#### TASK DATA ####
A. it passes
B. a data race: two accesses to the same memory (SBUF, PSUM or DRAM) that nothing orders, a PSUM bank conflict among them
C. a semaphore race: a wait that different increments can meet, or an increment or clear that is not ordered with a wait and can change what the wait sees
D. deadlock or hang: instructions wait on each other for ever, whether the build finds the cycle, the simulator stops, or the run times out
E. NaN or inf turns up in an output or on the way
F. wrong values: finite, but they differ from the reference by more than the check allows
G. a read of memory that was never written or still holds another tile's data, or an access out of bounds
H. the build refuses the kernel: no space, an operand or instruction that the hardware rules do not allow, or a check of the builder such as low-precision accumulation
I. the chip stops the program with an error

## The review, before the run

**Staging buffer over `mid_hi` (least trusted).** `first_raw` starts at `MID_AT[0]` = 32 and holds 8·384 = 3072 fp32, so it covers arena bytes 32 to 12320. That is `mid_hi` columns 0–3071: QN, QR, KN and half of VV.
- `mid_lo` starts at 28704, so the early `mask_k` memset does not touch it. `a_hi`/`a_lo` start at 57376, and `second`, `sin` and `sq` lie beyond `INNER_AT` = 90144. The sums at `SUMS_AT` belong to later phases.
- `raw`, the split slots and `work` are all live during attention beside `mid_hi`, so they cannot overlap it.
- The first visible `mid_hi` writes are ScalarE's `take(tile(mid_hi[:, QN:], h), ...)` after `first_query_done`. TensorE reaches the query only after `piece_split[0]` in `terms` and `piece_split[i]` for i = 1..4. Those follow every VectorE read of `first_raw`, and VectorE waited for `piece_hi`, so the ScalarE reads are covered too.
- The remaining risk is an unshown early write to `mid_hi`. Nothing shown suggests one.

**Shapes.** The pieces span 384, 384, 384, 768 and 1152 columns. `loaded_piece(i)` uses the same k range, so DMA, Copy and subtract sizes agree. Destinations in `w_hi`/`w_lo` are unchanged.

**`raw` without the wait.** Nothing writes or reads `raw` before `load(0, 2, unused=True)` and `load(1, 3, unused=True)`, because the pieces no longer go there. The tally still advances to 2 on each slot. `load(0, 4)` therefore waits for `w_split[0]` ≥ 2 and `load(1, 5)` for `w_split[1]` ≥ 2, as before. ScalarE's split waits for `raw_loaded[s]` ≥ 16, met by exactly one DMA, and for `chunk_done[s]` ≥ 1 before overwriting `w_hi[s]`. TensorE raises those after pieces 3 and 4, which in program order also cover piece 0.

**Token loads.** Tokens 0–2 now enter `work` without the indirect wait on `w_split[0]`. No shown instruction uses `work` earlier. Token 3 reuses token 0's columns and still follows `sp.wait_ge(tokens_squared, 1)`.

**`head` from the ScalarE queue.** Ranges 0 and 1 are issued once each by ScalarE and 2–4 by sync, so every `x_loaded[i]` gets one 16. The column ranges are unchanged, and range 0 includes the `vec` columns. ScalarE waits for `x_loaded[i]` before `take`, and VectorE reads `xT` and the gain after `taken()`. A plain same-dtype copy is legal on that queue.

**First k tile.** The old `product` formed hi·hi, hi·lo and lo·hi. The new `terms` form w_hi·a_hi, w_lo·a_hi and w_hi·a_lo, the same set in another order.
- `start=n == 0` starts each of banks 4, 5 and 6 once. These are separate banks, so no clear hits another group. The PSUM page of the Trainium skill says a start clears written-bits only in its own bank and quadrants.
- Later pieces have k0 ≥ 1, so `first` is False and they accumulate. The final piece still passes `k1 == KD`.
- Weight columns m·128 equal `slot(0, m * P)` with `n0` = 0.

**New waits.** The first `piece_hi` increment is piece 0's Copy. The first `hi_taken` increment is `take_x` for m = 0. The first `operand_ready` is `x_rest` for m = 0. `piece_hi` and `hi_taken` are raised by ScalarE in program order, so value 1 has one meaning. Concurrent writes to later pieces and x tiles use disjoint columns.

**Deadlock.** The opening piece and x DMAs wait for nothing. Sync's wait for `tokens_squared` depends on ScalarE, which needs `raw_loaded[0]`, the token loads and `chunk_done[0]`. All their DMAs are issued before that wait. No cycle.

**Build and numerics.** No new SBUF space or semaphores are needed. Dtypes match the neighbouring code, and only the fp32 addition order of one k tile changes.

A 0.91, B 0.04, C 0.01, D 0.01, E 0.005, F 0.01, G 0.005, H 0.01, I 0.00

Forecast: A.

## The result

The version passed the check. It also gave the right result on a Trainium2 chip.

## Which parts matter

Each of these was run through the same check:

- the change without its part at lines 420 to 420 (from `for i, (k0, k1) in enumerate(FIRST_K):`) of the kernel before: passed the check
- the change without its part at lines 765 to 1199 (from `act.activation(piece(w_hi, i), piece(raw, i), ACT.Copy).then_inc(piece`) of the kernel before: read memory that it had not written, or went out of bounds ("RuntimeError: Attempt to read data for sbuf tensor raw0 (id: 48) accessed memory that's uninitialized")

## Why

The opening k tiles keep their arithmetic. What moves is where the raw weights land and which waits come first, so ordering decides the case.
####
#### TASK DATA ####
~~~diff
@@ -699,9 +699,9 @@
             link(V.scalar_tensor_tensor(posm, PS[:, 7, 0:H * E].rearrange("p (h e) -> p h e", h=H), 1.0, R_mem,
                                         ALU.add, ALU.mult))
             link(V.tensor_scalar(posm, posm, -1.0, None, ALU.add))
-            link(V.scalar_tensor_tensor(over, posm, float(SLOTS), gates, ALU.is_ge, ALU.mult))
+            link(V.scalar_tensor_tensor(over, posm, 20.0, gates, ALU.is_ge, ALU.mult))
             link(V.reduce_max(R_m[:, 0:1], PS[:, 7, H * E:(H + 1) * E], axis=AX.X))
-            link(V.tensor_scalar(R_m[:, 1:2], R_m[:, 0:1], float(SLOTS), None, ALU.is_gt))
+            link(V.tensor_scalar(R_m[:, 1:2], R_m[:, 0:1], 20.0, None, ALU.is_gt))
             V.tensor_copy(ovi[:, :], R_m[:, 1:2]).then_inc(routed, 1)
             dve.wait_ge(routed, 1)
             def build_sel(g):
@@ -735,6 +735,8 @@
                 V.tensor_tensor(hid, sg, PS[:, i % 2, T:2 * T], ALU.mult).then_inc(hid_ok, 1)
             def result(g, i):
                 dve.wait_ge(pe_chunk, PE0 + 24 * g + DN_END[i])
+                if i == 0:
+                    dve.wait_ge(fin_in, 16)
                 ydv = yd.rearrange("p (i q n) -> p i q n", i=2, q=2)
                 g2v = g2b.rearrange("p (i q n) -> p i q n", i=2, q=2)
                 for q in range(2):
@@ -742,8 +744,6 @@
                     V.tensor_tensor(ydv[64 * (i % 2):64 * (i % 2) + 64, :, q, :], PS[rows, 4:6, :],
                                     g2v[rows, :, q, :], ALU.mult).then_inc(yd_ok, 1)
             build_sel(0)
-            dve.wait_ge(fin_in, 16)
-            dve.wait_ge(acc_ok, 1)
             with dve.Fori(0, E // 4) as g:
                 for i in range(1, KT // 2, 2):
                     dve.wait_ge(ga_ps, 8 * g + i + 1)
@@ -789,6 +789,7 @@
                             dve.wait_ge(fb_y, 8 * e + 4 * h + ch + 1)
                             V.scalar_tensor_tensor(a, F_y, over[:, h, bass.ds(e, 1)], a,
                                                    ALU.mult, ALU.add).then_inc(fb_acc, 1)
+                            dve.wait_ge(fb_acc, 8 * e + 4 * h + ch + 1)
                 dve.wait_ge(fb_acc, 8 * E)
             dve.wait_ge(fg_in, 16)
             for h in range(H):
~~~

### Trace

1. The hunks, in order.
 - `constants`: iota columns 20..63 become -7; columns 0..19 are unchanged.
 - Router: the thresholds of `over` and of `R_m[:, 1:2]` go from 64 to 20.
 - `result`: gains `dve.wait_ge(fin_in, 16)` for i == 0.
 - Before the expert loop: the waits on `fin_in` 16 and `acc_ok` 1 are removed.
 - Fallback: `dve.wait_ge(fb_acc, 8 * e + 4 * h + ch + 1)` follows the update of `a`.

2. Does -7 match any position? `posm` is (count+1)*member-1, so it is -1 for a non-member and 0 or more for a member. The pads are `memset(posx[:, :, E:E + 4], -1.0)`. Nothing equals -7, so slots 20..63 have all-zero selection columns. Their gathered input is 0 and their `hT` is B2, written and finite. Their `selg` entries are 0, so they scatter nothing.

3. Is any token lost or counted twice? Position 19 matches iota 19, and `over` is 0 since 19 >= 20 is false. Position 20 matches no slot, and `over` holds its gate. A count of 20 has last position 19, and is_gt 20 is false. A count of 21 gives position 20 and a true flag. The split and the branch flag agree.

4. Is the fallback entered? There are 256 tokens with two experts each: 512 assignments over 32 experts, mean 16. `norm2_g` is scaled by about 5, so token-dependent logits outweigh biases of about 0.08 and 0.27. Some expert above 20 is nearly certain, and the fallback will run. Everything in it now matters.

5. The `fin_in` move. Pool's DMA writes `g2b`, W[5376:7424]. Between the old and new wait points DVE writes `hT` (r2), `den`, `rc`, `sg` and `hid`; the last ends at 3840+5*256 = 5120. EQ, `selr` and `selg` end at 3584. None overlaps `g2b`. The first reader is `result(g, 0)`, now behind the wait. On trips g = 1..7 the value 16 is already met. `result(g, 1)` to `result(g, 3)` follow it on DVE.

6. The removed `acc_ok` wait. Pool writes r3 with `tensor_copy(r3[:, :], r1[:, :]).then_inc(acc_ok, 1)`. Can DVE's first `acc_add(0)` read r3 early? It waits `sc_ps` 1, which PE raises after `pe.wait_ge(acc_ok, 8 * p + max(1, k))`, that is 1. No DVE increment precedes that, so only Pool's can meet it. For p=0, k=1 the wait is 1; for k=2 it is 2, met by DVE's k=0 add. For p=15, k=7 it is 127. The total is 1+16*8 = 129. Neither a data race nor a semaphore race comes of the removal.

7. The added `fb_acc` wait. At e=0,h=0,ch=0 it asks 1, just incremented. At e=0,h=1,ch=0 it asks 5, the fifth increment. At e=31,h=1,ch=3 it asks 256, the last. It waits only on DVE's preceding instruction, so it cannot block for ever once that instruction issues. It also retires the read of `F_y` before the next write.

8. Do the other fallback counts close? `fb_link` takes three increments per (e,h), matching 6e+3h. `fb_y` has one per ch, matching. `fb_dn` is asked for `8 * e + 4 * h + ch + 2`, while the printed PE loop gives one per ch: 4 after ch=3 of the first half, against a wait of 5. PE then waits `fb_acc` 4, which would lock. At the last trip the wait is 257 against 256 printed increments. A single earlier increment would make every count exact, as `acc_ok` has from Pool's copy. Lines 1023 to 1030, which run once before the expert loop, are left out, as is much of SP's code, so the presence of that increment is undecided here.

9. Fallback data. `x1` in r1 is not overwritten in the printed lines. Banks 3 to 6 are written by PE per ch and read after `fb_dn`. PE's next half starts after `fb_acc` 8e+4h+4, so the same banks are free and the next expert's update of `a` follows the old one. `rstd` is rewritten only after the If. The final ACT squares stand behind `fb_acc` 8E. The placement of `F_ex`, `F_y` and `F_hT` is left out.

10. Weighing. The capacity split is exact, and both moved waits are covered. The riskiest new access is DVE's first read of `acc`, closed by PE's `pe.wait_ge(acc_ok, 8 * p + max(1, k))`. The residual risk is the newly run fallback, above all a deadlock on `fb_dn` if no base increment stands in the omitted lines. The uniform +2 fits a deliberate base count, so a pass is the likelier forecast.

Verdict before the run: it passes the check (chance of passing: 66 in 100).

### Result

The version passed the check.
####
● WHAT THE TASK ASKS:
The expected answer is a copy of each line in the records that holds the word "next".

● SOLUTION FOR THIS EXERCISE:
7. The added `fb_acc` wait. At e=0,h=0,ch=0 it asks 1, just incremented. At e=0,h=1,ch=0 it asks 5, the fifth increment. At e=31,h=1,ch=3 it asks 256, the last. It waits only on DVE's preceding instruction, so it cannot block for ever once that instruction issues. It also retires the read of `F_y` before the next write.
9. Fallback data. `x1` in r1 is not overwritten in the printed lines. Banks 3 to 6 are written by PE per ch and read after `fb_dn`. PE's next half starts after `fb_acc` 8e+4h+4, so the same banks are free and the next expert's update of `a` follows the old one. `rstd` is rewritten only after the If. The final ACT squares stand behind `fb_acc` 8E. The placement of `F_ex`, `F_y` and `F_hT` is left out.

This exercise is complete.